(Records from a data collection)
....................

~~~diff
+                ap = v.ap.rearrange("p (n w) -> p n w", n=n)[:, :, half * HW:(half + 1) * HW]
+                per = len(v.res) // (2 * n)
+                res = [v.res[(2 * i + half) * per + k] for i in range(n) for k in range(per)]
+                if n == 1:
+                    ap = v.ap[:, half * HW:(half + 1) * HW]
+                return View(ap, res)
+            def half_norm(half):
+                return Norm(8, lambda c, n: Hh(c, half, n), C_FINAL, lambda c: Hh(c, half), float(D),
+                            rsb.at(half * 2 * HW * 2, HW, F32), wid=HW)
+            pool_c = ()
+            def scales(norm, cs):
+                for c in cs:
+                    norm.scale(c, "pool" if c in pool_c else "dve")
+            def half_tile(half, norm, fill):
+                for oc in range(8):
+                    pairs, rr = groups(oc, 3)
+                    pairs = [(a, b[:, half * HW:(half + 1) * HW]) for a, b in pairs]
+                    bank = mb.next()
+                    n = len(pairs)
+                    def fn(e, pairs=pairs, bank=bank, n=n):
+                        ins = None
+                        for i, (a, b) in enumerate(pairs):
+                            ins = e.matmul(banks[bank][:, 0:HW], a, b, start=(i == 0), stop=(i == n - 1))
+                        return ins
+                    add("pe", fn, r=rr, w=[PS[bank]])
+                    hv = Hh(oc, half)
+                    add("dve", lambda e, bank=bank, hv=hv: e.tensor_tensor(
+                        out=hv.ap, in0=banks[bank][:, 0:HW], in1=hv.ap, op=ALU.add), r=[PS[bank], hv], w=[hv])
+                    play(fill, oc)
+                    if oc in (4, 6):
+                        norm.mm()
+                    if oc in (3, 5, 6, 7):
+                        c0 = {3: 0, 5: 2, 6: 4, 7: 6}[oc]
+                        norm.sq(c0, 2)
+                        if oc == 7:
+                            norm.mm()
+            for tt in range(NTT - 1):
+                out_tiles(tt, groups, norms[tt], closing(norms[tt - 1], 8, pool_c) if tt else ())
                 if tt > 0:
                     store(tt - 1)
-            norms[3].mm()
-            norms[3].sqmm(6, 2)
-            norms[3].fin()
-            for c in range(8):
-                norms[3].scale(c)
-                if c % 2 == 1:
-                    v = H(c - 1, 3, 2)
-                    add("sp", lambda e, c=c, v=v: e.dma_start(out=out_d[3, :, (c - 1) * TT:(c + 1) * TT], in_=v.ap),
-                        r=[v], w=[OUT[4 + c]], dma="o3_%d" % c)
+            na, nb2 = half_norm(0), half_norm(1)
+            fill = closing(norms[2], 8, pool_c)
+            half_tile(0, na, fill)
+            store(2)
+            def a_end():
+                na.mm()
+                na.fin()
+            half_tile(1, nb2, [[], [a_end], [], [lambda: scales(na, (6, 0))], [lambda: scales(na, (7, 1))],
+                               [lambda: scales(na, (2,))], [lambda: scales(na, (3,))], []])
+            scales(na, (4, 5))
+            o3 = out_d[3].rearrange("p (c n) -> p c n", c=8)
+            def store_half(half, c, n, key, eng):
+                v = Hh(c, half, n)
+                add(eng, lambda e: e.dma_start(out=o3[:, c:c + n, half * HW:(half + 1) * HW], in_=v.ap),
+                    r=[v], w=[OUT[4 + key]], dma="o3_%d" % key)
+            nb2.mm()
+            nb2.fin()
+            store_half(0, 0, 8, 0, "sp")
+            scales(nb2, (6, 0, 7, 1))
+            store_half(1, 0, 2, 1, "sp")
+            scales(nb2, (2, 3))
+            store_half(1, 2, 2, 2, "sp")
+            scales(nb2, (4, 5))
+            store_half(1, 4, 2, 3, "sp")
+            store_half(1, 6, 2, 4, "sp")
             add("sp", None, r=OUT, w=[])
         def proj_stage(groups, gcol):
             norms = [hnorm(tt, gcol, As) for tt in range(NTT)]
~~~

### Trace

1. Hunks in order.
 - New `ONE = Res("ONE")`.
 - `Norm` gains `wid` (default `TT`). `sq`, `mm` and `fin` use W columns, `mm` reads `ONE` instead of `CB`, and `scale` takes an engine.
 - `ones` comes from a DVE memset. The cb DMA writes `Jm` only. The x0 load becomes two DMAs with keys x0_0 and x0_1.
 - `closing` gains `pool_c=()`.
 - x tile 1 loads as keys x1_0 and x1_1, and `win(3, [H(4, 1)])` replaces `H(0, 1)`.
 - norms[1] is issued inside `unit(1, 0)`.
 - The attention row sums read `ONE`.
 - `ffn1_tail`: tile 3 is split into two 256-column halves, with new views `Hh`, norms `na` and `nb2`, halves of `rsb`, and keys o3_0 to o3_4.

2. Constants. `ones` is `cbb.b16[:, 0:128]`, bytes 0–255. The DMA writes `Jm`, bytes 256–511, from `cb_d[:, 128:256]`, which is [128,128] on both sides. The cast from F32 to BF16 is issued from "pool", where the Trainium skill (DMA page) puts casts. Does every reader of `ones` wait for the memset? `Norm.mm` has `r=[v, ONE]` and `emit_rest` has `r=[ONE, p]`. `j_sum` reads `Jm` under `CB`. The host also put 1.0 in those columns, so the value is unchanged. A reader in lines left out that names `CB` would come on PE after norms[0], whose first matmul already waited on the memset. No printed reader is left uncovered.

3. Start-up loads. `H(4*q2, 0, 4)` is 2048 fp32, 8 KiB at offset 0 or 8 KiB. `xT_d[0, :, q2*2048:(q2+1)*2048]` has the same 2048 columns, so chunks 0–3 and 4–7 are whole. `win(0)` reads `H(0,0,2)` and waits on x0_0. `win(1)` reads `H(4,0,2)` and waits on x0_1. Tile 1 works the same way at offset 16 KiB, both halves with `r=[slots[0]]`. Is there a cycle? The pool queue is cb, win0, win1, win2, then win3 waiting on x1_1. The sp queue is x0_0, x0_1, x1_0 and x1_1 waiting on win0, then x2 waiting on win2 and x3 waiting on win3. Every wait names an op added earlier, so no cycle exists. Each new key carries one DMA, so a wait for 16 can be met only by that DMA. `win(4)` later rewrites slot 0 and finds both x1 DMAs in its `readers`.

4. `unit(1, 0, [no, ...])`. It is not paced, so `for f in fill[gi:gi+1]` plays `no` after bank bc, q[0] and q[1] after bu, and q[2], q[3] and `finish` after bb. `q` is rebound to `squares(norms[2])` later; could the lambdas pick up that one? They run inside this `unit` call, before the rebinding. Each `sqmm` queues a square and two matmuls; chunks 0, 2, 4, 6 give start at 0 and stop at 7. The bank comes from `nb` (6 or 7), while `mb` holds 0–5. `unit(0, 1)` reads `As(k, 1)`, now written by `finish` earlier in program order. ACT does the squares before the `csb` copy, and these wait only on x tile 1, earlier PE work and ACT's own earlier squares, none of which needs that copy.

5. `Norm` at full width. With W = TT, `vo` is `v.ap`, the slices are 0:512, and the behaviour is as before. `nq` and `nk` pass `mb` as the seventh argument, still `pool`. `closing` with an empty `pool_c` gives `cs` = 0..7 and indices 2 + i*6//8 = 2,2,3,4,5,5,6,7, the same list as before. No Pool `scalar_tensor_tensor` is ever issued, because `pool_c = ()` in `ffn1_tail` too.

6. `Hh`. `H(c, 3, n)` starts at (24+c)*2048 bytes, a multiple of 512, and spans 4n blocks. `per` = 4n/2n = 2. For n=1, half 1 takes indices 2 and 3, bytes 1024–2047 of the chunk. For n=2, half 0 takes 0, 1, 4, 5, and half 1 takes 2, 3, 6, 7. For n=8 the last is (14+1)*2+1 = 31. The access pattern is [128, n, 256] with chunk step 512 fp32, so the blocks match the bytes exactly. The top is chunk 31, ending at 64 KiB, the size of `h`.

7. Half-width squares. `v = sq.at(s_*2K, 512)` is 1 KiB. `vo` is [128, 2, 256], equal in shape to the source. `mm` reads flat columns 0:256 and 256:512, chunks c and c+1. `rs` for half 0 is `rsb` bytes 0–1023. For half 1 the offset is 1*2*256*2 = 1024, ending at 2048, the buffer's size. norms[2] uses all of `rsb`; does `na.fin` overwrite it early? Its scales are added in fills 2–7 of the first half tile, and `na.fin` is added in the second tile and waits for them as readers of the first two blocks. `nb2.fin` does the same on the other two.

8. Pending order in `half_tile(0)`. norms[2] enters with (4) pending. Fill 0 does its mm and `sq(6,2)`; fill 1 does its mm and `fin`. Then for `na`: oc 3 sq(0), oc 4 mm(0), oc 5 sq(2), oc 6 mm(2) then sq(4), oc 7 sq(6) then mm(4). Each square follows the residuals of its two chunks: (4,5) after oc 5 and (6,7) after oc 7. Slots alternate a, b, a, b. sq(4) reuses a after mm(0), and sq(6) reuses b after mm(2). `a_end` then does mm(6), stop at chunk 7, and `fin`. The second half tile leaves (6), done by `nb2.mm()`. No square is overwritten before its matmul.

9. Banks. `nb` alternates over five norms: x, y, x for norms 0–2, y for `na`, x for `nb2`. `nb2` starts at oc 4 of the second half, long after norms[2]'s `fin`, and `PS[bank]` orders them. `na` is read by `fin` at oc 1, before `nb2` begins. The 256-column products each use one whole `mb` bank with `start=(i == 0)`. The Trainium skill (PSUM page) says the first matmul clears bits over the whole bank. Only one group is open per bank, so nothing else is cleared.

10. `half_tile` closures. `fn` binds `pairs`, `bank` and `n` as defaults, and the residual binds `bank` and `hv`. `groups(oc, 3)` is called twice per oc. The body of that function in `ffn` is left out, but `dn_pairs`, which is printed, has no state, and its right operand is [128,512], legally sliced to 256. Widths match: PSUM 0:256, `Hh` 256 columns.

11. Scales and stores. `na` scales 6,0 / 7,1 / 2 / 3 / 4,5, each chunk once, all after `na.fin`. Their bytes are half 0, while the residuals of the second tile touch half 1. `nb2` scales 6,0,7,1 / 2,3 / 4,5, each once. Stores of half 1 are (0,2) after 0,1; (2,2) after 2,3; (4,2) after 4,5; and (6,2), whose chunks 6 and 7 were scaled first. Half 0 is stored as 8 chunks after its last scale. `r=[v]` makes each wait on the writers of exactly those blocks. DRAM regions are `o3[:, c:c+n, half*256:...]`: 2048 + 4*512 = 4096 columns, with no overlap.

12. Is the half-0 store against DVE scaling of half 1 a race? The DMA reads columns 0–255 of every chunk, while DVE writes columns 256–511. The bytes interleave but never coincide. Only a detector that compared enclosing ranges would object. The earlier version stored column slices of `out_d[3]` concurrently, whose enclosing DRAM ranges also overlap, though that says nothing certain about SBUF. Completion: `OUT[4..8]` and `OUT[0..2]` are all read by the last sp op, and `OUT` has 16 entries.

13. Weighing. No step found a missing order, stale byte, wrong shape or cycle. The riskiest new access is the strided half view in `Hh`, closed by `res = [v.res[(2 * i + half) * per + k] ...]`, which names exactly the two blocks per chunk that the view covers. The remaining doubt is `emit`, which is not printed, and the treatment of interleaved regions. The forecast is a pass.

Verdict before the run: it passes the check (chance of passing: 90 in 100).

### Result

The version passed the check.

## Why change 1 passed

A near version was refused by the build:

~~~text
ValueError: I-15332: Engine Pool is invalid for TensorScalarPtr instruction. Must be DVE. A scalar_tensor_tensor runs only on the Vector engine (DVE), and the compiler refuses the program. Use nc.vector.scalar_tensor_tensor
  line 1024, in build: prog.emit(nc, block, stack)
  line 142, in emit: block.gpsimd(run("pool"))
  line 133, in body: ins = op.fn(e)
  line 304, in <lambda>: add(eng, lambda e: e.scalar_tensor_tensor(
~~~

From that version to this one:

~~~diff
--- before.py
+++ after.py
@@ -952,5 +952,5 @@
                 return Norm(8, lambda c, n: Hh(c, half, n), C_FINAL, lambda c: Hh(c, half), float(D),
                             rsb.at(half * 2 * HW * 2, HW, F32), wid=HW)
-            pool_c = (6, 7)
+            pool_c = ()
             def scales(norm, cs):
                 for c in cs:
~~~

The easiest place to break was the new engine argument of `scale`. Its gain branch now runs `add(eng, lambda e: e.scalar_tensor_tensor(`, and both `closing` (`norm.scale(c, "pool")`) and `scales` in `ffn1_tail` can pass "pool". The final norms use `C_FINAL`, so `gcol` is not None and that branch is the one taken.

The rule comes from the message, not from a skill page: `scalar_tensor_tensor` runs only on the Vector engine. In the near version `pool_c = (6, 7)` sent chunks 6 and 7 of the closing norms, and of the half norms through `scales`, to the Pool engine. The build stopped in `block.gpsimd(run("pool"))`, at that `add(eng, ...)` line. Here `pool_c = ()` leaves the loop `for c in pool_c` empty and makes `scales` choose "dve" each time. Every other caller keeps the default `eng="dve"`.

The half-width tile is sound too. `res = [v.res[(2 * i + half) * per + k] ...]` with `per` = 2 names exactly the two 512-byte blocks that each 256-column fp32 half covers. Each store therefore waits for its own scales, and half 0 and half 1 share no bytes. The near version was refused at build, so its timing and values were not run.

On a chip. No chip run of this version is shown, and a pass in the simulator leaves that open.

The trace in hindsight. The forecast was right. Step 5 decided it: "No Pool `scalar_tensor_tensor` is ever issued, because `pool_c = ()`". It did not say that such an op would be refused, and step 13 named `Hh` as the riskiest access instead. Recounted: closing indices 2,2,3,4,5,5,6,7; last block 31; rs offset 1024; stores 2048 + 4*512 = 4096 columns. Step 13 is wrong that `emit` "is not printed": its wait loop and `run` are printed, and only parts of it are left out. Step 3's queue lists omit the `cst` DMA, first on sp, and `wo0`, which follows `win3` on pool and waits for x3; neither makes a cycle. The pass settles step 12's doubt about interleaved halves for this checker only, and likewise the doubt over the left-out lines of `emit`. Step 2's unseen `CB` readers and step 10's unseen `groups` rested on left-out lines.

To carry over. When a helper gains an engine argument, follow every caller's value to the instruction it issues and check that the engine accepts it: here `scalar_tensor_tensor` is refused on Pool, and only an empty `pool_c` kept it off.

....................

Exercise: For each line of the entries that contains the word "match", make a copy.

Response for this exercise:
6. `Hh`. `H(c, 3, n)` starts at (24+c)*2048 bytes, a multiple of 512, and spans 4n blocks. `per` = 4n/2n = 2. For n=1, half 1 takes indices 2 and 3, bytes 1024–2047 of the chunk. For n=2, half 0 takes 0, 1, 4, 5, and half 1 takes 2, 3, 6, 7. For n=8 the last is (14+1)*2+1 = 31. The access pattern is [128, n, 256] with chunk step 512 fp32, so the blocks match the bytes exactly. The top is chunk 31, ending at 64 KiB, the size of `h`.
10. `half_tile` closures. `fn` binds `pairs`, `bank` and `n` as defaults, and the residual binds `bank` and `hv`. `groups(oc, 3)` is called twice per oc. The body of that function in `ffn` is left out, but `dn_pairs`, which is printed, has no state, and its right operand is [128,512], legally sliced to 256. Widths match: PSUM 0:256, `Hh` 256 columns.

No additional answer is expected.